> _TASK DETAILS_: Please quote exactly the lines below from the line containing "- the wait on" to the line containing "prediction was wrong.**", both lines included, and nothing else.

> _DATASET ENTRIES_:
▬▬▬▬▬▬▬▬▬▬
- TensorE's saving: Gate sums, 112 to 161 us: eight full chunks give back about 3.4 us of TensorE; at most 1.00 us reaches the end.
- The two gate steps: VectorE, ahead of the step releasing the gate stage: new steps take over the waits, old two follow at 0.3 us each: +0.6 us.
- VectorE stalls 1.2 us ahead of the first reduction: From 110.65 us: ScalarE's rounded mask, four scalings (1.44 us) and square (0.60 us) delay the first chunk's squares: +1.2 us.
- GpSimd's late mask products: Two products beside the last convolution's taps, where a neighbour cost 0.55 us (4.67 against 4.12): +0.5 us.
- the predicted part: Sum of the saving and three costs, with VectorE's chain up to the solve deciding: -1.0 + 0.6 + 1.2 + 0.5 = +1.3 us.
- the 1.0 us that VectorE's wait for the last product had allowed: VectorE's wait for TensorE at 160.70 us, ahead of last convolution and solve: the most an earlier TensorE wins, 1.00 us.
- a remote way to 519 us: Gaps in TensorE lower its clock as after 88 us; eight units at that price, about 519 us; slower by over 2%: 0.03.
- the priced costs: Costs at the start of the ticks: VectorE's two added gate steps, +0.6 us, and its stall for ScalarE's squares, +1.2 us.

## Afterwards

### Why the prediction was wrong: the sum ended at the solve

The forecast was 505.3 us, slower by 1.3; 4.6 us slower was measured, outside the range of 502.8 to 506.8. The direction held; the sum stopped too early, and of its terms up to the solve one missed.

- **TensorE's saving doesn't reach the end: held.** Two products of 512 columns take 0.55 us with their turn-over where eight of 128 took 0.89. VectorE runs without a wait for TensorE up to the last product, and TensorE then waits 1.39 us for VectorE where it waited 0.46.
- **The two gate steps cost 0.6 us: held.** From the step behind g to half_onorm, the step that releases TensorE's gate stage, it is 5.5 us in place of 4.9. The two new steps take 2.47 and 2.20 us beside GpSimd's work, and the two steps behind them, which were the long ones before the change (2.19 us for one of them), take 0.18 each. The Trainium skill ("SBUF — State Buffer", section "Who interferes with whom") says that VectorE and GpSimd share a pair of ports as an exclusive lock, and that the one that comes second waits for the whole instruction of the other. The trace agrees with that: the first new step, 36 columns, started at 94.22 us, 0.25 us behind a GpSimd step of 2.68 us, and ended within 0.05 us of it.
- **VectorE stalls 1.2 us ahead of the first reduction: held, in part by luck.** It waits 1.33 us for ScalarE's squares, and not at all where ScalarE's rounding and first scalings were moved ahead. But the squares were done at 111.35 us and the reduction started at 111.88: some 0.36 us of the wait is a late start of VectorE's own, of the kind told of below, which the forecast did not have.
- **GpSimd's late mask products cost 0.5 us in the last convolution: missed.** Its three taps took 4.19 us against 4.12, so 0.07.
▬▬▬▬▬▬▬▬▬▬
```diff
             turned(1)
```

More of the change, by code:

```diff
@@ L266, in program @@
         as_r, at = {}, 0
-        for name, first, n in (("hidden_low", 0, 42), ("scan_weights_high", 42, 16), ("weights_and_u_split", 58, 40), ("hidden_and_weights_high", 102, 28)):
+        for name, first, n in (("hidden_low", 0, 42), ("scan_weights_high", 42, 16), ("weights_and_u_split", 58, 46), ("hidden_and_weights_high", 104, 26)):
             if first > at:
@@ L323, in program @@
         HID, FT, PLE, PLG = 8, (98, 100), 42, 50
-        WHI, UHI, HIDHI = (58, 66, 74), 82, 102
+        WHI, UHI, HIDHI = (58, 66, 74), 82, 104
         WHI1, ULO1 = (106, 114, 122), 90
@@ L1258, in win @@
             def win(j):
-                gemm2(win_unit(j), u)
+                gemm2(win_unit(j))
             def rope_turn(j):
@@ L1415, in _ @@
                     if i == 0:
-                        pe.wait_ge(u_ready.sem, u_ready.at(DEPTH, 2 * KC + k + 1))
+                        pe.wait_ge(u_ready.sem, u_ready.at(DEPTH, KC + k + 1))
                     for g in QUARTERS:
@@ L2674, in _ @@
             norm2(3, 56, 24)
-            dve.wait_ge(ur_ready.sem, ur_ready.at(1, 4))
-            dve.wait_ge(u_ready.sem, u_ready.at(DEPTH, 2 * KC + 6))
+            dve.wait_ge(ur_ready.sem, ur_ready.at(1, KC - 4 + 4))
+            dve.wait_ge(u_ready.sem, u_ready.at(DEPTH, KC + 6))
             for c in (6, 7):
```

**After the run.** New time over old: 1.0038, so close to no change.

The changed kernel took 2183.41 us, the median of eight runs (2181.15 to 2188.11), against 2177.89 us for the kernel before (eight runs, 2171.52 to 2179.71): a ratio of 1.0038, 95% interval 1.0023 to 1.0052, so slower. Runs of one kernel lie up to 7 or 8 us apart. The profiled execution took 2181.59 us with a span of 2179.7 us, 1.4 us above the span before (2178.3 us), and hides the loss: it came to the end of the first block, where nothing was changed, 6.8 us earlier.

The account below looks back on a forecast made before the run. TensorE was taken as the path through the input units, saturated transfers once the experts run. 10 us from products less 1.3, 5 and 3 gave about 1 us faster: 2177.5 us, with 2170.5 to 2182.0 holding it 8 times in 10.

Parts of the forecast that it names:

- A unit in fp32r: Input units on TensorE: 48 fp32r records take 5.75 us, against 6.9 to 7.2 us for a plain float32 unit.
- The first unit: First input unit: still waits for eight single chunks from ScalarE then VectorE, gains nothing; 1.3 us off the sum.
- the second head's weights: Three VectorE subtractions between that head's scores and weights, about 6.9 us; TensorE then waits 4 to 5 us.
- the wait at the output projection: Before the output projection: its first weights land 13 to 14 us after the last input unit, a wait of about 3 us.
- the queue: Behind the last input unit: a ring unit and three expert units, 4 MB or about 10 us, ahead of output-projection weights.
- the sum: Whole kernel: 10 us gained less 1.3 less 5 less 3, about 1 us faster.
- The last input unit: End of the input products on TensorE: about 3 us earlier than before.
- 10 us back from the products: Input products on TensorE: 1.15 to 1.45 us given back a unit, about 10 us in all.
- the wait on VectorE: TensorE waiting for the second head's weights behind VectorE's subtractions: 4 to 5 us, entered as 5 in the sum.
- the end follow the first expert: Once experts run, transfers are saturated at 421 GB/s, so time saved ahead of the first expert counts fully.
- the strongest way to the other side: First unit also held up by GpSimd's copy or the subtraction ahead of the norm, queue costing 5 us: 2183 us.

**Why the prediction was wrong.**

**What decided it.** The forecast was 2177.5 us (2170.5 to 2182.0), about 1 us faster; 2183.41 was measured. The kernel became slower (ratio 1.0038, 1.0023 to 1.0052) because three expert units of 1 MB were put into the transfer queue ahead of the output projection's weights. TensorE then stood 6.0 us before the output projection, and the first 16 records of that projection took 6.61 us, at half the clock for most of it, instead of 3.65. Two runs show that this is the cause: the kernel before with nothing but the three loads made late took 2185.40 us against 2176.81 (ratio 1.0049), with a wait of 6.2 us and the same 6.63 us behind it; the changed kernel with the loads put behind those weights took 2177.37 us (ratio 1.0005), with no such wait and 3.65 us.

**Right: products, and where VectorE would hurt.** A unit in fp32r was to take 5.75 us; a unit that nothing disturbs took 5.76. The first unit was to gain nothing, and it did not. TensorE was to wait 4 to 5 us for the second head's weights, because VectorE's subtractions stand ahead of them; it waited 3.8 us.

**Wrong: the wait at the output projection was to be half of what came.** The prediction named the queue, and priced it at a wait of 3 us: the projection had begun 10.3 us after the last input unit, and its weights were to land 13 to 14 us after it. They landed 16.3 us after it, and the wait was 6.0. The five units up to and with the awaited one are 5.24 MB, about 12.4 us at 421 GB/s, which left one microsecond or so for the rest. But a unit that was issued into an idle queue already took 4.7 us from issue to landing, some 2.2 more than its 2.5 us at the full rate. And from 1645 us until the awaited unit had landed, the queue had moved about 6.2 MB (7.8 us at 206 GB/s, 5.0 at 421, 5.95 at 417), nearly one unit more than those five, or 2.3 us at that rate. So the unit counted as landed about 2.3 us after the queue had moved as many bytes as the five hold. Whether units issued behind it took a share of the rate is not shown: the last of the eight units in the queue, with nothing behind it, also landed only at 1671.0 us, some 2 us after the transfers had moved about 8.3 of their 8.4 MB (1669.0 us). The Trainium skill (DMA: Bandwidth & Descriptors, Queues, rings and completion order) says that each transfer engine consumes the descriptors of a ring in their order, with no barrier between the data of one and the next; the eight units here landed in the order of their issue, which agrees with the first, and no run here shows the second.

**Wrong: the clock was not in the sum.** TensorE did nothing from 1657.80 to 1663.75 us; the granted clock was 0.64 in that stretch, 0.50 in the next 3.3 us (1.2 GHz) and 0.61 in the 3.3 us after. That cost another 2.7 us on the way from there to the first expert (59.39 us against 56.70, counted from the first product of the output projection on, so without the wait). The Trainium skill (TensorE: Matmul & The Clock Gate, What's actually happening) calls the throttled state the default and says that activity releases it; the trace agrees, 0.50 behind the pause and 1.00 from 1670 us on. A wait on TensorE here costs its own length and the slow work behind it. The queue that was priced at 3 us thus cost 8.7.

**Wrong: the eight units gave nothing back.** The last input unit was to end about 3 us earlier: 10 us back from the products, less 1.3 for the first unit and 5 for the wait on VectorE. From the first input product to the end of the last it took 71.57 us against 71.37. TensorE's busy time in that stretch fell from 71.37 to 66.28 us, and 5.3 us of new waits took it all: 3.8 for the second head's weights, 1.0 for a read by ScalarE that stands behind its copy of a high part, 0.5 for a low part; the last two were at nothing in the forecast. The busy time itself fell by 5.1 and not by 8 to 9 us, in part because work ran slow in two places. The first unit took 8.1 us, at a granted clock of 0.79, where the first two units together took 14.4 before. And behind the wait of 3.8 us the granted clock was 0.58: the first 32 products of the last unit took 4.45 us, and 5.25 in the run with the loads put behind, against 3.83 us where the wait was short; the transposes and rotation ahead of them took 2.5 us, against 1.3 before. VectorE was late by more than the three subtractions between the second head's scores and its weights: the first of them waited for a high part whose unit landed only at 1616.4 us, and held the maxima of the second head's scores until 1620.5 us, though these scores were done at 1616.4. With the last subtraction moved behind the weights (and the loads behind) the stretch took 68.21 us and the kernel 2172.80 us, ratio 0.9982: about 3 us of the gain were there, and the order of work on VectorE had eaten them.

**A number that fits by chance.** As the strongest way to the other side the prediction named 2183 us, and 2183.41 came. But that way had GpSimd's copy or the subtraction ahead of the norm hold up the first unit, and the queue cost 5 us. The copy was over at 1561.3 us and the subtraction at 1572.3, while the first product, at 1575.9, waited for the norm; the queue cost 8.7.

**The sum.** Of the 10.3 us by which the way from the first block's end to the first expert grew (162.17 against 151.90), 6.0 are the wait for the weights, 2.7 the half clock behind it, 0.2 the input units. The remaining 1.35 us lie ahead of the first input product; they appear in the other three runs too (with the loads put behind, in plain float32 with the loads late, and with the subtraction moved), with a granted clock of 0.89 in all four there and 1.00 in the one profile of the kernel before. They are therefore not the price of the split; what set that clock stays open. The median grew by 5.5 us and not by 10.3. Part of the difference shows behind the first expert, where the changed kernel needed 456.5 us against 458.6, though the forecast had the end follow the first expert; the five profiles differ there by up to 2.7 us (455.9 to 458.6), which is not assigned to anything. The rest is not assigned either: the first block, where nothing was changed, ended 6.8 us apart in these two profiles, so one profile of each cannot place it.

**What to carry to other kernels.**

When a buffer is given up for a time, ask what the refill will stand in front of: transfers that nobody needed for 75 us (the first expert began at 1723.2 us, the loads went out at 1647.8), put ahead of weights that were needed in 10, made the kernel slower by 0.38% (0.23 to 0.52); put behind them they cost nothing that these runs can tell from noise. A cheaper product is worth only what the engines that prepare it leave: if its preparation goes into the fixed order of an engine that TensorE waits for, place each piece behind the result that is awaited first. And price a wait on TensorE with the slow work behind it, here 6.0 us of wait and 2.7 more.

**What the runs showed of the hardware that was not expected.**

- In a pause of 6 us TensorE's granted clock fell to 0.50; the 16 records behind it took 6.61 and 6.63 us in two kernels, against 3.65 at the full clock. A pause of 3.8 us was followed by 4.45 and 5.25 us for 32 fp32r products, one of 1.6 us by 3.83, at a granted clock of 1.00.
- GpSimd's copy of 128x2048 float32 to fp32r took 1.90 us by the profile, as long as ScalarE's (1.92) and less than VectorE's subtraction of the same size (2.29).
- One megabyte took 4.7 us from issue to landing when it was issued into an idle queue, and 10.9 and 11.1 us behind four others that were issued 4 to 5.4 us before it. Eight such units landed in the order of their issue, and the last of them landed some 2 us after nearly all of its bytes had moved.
▬▬▬▬▬▬▬▬▬▬
> _RESULT OF THE EXERCISE_:
- the wait on VectorE: TensorE waiting for the second head's weights behind VectorE's subtractions: 4 to 5 us, entered as 5 in the sum.
- the end follow the first expert: Once experts run, transfers are saturated at 421 GB/s, so time saved ahead of the first expert counts fully.
- the strongest way to the other side: First unit also held up by GpSimd's copy or the subtraction ahead of the norm, queue costing 5 us: 2183 us.

**Why the prediction was wrong.**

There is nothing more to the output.